TASK PROMPT:
Gather all lines with "when" from the records.

Source records
####

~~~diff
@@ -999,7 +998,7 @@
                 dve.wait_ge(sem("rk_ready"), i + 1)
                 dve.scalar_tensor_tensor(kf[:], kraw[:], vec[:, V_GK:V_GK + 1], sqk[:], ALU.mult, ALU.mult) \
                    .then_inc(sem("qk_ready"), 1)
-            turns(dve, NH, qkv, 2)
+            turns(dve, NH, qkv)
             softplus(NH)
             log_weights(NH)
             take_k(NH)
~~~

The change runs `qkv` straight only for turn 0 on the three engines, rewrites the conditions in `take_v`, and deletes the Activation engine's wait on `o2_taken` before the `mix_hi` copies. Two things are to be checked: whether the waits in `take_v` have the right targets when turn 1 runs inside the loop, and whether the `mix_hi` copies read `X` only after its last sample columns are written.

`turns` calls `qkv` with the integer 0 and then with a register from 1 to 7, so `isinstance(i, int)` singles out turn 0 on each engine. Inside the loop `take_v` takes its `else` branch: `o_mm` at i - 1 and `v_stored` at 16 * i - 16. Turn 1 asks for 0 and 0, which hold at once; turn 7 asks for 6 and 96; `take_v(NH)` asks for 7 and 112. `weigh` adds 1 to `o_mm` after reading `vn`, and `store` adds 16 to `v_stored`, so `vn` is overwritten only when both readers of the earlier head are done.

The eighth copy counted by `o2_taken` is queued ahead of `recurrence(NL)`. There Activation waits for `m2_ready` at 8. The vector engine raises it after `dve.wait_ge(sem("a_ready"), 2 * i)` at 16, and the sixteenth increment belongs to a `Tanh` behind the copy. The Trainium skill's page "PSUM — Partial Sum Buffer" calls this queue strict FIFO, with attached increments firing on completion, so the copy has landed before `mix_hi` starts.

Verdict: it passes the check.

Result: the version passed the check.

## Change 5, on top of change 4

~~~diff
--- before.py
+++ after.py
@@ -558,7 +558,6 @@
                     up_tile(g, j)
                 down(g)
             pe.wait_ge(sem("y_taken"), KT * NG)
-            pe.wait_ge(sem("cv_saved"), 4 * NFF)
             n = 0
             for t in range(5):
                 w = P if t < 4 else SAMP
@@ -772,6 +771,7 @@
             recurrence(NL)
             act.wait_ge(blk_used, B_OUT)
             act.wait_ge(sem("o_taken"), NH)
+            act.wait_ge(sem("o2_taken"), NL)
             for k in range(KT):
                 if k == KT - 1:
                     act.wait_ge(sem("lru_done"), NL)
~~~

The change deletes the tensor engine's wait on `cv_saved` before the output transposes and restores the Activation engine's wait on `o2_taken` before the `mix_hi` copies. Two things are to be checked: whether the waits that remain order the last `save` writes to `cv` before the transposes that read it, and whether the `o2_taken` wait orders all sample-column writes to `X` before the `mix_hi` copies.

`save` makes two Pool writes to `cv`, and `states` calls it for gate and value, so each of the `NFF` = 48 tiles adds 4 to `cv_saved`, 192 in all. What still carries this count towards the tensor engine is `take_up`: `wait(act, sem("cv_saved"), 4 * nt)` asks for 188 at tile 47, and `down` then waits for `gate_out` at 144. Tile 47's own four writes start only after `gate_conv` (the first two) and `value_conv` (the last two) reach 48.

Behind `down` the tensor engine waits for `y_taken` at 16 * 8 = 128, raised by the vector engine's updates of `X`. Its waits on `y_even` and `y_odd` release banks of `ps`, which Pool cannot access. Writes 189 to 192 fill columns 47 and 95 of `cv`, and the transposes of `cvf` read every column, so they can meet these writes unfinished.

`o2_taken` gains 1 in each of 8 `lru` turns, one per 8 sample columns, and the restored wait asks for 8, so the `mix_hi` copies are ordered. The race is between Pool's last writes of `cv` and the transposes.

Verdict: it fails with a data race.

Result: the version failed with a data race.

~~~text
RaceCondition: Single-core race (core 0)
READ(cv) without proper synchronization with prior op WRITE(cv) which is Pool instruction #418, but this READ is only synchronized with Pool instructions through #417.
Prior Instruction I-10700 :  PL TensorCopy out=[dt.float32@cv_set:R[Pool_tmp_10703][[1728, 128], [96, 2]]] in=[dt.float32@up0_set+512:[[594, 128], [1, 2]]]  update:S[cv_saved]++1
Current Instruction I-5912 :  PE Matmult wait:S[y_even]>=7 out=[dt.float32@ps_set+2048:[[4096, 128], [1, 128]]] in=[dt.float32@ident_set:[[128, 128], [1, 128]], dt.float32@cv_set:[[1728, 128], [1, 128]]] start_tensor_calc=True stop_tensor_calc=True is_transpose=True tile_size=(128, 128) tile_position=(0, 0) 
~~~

####

WRITTEN ANSWER:
The change runs `qkv` straight only for turn 0 on the three engines, rewrites the conditions in `take_v`, and deletes the Activation engine's wait on `o2_taken` before the `mix_hi` copies. Two things are to be checked: whether the waits in `take_v` have the right targets when turn 1 runs inside the loop, and whether the `mix_hi` copies read `X` only after its last sample columns are written.
`turns` calls `qkv` with the integer 0 and then with a register from 1 to 7, so `isinstance(i, int)` singles out turn 0 on each engine. Inside the loop `take_v` takes its `else` branch: `o_mm` at i - 1 and `v_stored` at 16 * i - 16. Turn 1 asks for 0 and 0, which hold at once; turn 7 asks for 6 and 96; `take_v(NH)` asks for 7 and 112. `weigh` adds 1 to `o_mm` after reading `vn`, and `store` adds 16 to `v_stored`, so `vn` is overwritten only when both readers of the earlier head are done.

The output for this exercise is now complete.